## PROBLEM REQUIREMENTS:
Copy out, from the entries below, each line holding the string "divmod".
━━━ DATA FOR THIS TASK
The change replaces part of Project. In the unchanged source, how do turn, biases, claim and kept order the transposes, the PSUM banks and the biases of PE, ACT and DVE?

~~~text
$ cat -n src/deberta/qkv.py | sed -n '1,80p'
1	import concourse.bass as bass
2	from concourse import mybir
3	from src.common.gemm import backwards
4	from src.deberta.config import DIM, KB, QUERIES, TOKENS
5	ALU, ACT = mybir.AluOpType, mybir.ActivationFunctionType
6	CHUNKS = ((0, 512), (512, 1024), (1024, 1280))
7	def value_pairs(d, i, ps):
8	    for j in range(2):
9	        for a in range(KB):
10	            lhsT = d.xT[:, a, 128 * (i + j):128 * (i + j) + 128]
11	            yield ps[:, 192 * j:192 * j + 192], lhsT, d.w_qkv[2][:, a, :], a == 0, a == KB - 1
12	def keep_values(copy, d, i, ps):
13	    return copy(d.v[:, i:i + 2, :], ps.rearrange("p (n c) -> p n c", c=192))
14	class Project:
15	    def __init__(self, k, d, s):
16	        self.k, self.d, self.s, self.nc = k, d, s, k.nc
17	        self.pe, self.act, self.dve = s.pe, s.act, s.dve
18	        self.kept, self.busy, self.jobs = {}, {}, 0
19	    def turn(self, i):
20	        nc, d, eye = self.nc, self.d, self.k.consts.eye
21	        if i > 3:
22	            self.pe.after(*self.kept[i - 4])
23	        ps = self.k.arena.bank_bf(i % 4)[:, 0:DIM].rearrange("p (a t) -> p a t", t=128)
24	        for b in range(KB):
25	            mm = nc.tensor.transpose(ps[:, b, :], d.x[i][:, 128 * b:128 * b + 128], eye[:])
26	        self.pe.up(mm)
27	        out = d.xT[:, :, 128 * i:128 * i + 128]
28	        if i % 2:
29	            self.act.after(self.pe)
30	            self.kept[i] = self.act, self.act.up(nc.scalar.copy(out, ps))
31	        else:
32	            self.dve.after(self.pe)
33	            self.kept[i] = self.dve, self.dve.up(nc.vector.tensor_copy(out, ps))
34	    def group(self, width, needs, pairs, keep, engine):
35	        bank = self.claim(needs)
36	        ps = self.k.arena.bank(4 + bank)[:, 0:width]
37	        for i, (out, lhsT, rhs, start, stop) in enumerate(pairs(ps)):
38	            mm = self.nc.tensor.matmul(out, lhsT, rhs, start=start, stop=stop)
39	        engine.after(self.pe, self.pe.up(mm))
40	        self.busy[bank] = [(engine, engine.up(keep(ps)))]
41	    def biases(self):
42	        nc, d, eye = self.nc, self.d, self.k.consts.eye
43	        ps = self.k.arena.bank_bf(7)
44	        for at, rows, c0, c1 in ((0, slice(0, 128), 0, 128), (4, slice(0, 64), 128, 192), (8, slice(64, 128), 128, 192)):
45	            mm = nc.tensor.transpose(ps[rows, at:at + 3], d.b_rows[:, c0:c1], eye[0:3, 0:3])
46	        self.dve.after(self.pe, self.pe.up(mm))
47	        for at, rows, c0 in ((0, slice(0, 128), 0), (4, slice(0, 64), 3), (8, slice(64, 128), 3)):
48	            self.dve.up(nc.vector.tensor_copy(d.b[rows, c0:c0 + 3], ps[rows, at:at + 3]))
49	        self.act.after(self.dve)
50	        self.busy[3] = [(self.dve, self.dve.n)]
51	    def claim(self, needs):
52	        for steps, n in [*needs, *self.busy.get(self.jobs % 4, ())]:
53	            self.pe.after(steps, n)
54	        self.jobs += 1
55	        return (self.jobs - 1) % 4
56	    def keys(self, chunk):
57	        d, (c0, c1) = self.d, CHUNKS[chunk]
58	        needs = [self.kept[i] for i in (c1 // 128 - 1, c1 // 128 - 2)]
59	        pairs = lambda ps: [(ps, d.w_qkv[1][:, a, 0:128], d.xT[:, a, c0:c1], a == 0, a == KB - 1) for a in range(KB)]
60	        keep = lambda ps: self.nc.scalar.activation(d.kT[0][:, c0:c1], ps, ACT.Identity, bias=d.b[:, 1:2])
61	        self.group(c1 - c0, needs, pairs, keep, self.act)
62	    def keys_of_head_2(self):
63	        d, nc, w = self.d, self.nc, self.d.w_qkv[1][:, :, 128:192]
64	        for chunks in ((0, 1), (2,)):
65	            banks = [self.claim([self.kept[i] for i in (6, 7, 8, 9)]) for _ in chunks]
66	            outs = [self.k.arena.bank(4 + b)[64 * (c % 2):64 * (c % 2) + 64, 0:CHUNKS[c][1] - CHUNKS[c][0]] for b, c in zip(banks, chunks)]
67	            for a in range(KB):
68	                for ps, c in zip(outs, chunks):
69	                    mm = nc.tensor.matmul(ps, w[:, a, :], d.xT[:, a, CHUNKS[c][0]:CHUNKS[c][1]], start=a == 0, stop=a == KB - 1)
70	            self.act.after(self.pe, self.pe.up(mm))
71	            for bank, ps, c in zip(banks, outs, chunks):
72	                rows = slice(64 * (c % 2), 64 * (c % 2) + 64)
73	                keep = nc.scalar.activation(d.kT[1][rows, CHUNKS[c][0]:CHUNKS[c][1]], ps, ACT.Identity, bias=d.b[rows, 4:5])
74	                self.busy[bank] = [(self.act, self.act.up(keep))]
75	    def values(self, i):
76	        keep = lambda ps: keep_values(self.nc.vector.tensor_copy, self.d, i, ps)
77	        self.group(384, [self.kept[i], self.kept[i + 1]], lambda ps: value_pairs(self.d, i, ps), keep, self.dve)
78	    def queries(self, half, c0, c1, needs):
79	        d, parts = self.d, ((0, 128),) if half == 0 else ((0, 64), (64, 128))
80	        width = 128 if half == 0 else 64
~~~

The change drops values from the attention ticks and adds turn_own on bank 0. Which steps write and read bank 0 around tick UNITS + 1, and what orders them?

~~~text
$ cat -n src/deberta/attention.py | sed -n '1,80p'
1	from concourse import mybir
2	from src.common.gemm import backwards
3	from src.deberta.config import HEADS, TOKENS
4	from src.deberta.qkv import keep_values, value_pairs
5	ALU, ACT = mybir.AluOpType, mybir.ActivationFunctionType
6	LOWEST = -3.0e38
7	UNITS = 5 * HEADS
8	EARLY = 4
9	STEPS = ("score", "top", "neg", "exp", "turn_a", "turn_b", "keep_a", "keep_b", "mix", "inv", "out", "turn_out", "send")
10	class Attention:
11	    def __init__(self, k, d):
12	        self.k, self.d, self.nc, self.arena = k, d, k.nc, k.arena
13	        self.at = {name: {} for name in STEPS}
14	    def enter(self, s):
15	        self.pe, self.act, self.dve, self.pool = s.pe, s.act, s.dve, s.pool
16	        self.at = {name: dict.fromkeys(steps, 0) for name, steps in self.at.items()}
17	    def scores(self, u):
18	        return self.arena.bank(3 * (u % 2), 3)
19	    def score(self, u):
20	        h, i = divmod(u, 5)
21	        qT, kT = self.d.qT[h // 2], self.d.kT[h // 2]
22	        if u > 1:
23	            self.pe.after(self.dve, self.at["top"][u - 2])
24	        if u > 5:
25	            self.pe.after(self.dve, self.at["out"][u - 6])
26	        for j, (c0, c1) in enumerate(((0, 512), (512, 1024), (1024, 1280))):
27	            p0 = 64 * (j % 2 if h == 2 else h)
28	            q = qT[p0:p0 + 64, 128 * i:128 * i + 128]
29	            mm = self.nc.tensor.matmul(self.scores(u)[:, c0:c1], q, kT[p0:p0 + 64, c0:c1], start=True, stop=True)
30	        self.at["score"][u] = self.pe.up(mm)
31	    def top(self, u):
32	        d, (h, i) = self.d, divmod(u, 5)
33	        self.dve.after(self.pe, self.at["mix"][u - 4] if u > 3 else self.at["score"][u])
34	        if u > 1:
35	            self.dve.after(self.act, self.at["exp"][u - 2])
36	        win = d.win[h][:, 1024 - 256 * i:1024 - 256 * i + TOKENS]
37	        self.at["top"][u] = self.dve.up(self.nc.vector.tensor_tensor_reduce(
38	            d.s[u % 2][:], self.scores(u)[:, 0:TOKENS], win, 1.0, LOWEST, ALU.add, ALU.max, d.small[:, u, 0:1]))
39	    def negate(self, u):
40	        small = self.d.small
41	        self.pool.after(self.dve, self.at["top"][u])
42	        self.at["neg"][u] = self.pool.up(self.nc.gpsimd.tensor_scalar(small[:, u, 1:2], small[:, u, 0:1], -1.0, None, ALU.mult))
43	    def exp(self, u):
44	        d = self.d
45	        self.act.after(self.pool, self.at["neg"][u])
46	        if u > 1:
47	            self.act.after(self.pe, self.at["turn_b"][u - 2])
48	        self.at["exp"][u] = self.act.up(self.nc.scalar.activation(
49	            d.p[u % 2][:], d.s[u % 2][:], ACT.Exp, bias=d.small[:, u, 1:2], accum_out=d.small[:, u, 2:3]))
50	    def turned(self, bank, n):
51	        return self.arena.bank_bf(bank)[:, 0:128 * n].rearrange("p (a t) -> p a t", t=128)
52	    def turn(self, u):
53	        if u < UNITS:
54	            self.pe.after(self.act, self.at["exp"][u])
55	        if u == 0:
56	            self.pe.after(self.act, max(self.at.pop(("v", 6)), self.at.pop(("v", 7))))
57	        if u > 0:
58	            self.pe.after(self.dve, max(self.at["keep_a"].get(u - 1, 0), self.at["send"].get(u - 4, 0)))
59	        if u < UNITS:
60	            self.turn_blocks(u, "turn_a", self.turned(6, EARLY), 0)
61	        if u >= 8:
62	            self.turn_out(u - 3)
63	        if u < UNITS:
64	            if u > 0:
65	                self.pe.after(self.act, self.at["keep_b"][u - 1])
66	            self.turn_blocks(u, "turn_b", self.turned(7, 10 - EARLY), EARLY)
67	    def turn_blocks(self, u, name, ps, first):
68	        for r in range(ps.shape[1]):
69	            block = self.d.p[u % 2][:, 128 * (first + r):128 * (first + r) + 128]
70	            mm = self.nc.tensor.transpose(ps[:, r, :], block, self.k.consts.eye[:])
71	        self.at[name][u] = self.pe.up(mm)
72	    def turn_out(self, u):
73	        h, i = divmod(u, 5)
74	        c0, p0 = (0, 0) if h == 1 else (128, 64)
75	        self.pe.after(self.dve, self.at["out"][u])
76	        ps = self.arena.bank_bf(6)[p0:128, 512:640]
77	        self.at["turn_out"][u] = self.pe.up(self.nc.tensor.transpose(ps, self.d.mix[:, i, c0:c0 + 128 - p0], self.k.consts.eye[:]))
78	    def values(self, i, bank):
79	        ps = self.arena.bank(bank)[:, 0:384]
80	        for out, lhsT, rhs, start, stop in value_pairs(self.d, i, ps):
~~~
━━━━━━
## OUTPUT:
20	        h, i = divmod(u, 5)
32	        d, (h, i) = self.d, divmod(u, 5)
73	        h, i = divmod(u, 5)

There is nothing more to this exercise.